> Extracted entries:
++++++
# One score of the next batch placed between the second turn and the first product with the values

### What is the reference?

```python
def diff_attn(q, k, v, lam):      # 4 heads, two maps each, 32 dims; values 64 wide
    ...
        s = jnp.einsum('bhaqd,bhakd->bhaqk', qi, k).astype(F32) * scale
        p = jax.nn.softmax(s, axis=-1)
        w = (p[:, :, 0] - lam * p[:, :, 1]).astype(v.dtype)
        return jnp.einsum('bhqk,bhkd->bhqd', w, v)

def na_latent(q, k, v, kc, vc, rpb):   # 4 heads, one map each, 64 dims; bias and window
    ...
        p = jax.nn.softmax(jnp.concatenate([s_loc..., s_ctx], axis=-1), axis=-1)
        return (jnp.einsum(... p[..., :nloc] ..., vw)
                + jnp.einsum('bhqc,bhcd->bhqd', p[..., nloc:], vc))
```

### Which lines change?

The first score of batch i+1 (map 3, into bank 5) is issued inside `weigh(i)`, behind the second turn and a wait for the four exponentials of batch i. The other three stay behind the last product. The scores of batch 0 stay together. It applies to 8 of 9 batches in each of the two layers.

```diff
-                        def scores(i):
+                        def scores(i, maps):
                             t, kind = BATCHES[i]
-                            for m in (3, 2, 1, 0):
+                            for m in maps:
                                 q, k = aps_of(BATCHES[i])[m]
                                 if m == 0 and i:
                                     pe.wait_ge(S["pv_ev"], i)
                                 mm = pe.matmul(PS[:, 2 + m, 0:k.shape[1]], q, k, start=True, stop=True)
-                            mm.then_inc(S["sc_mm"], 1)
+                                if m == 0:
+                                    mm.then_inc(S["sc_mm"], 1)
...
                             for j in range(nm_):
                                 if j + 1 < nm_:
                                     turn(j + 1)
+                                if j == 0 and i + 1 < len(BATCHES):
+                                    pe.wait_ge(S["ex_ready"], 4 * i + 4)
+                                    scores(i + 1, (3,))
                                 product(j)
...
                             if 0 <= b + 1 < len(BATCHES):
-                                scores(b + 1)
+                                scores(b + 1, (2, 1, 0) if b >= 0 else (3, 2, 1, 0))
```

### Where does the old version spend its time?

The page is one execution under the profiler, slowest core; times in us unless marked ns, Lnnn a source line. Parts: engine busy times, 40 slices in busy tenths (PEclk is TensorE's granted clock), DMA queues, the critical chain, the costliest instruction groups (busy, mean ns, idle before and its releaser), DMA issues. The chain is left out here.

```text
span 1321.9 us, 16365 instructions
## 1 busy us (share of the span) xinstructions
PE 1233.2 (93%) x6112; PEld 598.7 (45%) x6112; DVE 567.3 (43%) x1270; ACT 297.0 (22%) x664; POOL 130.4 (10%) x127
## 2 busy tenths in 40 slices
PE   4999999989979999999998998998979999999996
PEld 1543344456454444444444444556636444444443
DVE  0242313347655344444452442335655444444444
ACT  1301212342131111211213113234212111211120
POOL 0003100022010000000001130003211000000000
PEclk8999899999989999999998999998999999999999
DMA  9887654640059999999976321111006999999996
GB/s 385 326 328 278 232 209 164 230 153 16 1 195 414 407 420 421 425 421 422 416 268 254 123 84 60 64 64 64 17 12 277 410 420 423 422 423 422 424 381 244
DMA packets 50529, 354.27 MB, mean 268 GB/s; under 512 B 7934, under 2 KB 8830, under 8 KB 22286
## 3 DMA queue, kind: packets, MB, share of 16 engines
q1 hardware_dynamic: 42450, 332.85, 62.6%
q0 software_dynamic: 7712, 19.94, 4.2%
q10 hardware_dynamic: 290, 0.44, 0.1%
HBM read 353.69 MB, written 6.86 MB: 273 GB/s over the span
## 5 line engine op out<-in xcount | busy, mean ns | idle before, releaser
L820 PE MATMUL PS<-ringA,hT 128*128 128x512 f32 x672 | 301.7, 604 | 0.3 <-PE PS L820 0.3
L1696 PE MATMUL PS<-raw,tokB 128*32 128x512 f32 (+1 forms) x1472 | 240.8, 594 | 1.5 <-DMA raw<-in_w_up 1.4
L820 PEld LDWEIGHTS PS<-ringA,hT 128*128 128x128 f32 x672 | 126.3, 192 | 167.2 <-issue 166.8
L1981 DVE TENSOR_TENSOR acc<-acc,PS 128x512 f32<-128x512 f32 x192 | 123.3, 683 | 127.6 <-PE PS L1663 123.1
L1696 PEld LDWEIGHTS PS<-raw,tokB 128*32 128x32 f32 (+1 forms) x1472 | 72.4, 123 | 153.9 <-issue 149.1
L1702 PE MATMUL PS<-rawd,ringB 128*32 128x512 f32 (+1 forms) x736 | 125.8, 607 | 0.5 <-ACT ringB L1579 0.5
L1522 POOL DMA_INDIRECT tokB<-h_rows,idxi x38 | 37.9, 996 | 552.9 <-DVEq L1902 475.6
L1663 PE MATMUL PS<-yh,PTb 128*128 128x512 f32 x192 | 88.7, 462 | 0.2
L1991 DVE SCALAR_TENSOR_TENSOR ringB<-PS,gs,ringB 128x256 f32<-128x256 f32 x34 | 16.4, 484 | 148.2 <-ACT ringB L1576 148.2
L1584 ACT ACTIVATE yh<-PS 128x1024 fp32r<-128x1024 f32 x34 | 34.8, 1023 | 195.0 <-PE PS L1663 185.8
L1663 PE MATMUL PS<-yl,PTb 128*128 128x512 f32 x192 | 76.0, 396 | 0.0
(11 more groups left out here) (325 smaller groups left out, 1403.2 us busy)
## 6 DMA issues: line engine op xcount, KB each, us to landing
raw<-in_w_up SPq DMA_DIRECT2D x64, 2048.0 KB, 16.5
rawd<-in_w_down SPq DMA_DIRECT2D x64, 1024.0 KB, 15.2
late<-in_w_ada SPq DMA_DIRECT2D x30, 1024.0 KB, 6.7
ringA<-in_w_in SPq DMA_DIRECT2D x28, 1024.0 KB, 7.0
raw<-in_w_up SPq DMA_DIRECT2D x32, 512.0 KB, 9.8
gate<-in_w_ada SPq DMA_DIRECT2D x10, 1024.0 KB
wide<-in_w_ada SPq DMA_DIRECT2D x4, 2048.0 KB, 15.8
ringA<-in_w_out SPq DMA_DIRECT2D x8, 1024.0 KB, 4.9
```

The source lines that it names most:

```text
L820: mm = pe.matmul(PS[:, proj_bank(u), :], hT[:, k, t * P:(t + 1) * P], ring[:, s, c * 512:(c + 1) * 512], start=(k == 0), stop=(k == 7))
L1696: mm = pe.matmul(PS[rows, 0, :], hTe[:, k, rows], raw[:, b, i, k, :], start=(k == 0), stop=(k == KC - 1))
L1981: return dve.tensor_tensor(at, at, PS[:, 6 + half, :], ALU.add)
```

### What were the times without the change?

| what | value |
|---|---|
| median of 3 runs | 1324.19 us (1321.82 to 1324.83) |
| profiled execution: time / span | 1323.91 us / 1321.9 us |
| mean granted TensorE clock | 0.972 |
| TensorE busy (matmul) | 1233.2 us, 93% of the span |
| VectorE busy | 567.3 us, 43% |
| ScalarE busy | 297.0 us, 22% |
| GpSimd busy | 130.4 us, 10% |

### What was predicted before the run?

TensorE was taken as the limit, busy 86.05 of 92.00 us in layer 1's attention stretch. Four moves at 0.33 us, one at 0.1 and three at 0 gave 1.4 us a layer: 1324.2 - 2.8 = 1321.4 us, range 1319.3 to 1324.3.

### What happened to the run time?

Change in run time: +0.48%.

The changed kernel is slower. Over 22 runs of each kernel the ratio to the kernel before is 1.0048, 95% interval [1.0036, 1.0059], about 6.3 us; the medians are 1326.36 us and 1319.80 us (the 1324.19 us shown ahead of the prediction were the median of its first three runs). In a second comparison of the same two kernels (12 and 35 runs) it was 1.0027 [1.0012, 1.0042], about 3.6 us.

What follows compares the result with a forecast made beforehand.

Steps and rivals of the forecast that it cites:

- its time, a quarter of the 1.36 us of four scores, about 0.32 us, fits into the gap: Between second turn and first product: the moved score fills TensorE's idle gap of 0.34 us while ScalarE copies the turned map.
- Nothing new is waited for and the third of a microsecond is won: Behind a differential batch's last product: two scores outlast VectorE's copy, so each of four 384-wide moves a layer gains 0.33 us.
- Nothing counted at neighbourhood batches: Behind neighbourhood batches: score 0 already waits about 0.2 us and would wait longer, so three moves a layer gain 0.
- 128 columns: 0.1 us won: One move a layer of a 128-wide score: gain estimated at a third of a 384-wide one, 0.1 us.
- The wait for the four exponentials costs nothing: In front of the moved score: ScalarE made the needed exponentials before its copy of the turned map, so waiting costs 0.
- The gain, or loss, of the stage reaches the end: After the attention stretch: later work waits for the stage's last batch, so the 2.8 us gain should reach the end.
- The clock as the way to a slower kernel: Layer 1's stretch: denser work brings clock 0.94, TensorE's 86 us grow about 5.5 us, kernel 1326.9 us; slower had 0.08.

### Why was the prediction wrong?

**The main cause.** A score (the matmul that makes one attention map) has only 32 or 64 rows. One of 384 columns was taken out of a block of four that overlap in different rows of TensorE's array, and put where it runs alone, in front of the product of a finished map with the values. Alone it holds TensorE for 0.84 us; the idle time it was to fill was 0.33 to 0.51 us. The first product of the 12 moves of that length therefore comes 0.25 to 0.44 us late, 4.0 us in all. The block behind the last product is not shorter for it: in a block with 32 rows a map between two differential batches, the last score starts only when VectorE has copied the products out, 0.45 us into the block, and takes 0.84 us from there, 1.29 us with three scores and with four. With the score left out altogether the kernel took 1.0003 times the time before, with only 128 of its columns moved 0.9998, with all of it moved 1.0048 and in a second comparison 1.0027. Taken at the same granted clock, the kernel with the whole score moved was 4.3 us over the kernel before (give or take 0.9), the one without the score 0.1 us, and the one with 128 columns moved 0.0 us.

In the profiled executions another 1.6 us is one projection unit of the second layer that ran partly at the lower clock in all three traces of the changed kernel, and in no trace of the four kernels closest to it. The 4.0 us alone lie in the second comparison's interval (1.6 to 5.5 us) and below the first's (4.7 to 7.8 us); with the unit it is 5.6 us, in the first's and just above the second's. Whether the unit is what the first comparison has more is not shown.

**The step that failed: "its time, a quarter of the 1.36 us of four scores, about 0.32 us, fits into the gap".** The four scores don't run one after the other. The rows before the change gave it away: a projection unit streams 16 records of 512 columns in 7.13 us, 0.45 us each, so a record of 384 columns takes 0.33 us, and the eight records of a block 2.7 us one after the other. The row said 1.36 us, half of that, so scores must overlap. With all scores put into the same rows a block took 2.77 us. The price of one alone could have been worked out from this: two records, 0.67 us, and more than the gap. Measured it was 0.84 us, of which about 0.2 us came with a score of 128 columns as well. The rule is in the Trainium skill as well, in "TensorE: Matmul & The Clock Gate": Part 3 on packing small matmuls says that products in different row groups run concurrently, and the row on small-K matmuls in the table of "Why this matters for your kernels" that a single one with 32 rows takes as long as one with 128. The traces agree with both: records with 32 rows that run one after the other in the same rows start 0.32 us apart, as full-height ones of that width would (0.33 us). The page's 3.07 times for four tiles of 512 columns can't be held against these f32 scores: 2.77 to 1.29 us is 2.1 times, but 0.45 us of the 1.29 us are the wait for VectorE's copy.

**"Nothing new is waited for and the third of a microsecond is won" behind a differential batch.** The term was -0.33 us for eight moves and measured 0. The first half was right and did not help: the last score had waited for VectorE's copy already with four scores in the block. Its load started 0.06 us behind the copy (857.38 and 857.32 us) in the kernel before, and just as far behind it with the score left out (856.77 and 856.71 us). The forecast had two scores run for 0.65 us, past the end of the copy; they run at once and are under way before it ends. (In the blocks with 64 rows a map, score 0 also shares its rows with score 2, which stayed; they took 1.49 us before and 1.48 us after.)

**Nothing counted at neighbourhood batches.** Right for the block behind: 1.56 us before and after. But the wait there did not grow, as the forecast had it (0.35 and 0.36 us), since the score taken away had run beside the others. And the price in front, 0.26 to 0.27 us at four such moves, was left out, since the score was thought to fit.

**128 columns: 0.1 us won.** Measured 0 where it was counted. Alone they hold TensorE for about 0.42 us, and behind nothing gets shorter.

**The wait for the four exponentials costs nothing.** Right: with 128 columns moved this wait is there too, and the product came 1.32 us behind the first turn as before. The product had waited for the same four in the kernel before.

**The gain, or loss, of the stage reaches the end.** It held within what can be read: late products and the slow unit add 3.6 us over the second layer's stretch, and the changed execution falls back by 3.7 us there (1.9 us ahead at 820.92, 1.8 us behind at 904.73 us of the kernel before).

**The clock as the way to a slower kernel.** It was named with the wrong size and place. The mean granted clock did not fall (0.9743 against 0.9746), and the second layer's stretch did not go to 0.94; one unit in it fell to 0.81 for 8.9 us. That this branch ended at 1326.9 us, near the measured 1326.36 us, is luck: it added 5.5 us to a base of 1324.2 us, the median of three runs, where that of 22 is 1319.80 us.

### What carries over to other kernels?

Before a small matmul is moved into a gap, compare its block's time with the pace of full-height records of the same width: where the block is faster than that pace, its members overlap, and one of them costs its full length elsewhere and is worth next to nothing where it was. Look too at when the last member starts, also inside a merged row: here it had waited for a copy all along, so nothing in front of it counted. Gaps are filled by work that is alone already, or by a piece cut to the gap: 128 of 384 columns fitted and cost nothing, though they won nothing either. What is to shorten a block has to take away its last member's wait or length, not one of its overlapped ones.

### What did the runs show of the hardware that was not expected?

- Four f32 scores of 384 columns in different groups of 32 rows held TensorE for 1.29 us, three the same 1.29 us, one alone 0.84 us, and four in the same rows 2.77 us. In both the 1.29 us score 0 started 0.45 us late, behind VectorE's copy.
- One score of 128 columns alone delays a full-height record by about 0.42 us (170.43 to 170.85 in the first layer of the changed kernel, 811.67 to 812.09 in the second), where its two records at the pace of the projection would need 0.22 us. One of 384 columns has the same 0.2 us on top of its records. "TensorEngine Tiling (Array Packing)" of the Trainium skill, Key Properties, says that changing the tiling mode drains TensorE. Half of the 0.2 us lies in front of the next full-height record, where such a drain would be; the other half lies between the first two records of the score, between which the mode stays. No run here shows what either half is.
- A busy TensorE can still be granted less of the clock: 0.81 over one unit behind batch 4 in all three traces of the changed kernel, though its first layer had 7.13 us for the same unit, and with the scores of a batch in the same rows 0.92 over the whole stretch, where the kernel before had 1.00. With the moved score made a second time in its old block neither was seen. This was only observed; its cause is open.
++++++
> Work to complete: Return, word for word, the lines of the data above from the line with "297.0 us, 22% |" through the line with "### Why was the prediction wrong?", inclusive.

> Output of the task:
| ScalarE busy | 297.0 us, 22% |
| GpSimd busy | 130.4 us, 10% |

### What was predicted before the run?

TensorE was taken as the limit, busy 86.05 of 92.00 us in layer 1's attention stretch. Four moves at 0.33 us, one at 0.1 and three at 0 gave 1.4 us a layer: 1324.2 - 2.8 = 1321.4 us, range 1319.3 to 1324.3.

### What happened to the run time?

Change in run time: +0.48%.

The changed kernel is slower. Over 22 runs of each kernel the ratio to the kernel before is 1.0048, 95% interval [1.0036, 1.0059], about 6.3 us; the medians are 1326.36 us and 1319.80 us (the 1324.19 us shown ahead of the prediction were the median of its first three runs). In a second comparison of the same two kernels (12 and 35 runs) it was 1.0027 [1.0012, 1.0042], about 3.6 us.

What follows compares the result with a forecast made beforehand.

Steps and rivals of the forecast that it cites:

- its time, a quarter of the 1.36 us of four scores, about 0.32 us, fits into the gap: Between second turn and first product: the moved score fills TensorE's idle gap of 0.34 us while ScalarE copies the turned map.
- Nothing new is waited for and the third of a microsecond is won: Behind a differential batch's last product: two scores outlast VectorE's copy, so each of four 384-wide moves a layer gains 0.33 us.
- Nothing counted at neighbourhood batches: Behind neighbourhood batches: score 0 already waits about 0.2 us and would wait longer, so three moves a layer gain 0.
- 128 columns: 0.1 us won: One move a layer of a 128-wide score: gain estimated at a third of a 384-wide one, 0.1 us.
- The wait for the four exponentials costs nothing: In front of the moved score: ScalarE made the needed exponentials before its copy of the turned map, so waiting costs 0.
- The gain, or loss, of the stage reaches the end: After the attention stretch: later work waits for the stage's last batch, so the 2.8 us gain should reach the end.
- The clock as the way to a slower kernel: Layer 1's stretch: denser work brings clock 0.94, TensorE's 86 us grow about 5.5 us, kernel 1326.9 us; slower had 0.08.

### Why was the prediction wrong?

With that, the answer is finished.